■ Task to complete
Check each line of the material that follows, and copy those holding the string "program".

■ Entries shown
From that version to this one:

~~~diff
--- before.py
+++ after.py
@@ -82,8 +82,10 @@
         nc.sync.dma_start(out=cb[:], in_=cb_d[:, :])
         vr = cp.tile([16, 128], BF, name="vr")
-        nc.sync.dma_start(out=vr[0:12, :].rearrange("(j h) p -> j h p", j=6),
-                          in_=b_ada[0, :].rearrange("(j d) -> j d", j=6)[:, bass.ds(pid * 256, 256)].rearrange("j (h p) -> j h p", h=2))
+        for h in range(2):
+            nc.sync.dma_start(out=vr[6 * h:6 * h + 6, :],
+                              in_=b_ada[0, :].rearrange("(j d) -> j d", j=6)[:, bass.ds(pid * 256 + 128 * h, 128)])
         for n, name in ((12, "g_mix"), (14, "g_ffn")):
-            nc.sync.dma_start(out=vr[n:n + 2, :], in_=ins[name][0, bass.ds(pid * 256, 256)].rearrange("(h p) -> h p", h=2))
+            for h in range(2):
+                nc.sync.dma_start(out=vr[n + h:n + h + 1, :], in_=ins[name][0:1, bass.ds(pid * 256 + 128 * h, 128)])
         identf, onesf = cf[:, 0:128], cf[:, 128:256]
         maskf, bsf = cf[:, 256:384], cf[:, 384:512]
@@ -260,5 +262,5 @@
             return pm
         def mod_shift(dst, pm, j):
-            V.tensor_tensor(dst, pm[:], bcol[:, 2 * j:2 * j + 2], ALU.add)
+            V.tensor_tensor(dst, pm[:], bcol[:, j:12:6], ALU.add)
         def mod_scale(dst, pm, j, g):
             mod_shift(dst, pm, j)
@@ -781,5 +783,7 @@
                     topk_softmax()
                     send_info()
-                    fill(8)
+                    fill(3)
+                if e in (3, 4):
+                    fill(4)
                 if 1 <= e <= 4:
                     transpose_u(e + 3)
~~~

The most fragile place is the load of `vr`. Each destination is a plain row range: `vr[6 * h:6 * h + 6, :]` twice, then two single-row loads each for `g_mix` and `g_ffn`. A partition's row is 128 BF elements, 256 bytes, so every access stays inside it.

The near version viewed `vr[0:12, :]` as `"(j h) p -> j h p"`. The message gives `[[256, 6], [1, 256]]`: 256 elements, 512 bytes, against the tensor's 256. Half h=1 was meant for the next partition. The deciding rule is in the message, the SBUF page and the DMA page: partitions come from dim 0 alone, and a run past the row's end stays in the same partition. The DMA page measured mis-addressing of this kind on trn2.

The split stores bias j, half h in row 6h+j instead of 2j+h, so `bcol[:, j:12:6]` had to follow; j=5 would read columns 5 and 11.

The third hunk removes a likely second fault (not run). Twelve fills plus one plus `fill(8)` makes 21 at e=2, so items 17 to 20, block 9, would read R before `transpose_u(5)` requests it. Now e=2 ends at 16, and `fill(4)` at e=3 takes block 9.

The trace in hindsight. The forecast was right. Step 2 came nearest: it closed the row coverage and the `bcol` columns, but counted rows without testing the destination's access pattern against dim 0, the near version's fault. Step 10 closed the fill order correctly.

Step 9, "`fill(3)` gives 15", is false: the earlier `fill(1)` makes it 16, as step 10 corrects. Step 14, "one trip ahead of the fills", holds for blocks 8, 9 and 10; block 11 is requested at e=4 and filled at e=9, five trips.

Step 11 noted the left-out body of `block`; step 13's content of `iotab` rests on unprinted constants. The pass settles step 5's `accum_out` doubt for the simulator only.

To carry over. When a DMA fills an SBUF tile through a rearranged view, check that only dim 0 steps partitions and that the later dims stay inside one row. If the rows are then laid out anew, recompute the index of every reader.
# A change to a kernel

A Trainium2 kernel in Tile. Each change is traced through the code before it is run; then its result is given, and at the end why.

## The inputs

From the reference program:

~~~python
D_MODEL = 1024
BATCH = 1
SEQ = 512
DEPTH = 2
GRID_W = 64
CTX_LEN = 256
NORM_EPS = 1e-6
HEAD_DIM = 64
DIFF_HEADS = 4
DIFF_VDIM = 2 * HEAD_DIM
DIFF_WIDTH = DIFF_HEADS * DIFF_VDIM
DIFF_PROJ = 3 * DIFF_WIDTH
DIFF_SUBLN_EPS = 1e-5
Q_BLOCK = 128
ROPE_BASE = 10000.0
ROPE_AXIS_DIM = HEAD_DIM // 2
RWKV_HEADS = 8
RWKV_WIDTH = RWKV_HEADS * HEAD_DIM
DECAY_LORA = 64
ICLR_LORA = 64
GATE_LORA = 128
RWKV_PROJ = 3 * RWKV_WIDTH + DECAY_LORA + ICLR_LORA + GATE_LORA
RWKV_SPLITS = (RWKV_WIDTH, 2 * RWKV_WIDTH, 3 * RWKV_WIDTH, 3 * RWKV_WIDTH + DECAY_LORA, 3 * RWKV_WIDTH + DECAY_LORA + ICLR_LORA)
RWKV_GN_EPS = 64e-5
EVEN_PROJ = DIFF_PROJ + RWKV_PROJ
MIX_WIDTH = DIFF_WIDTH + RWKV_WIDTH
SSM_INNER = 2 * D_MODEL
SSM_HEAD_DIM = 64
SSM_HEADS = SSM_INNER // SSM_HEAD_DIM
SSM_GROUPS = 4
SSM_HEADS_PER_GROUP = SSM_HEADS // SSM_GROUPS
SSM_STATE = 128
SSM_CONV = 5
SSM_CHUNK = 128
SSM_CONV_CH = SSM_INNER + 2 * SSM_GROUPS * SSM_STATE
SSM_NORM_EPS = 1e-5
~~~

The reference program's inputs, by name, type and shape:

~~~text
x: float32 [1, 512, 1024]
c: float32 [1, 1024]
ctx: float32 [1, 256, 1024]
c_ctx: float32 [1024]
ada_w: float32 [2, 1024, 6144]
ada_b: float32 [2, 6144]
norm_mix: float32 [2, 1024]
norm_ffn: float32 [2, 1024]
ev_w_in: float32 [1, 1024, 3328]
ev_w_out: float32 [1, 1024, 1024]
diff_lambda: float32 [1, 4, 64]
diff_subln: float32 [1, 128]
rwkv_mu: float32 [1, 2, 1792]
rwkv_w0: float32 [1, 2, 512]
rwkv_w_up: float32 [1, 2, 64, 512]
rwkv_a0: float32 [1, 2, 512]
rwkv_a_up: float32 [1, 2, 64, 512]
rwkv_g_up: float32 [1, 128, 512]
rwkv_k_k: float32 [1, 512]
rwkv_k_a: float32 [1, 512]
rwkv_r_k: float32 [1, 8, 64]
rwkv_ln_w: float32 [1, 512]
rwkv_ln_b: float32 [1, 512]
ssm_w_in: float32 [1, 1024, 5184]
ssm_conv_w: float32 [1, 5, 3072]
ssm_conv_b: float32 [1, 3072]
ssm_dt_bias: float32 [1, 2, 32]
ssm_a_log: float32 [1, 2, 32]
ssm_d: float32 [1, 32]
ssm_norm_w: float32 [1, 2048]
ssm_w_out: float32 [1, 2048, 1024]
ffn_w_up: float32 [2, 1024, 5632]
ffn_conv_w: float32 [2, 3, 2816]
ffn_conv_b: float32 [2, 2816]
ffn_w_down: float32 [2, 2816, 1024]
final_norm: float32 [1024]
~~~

■ Answer for this exercise
From the reference program:
The reference program's inputs, by name, type and shape:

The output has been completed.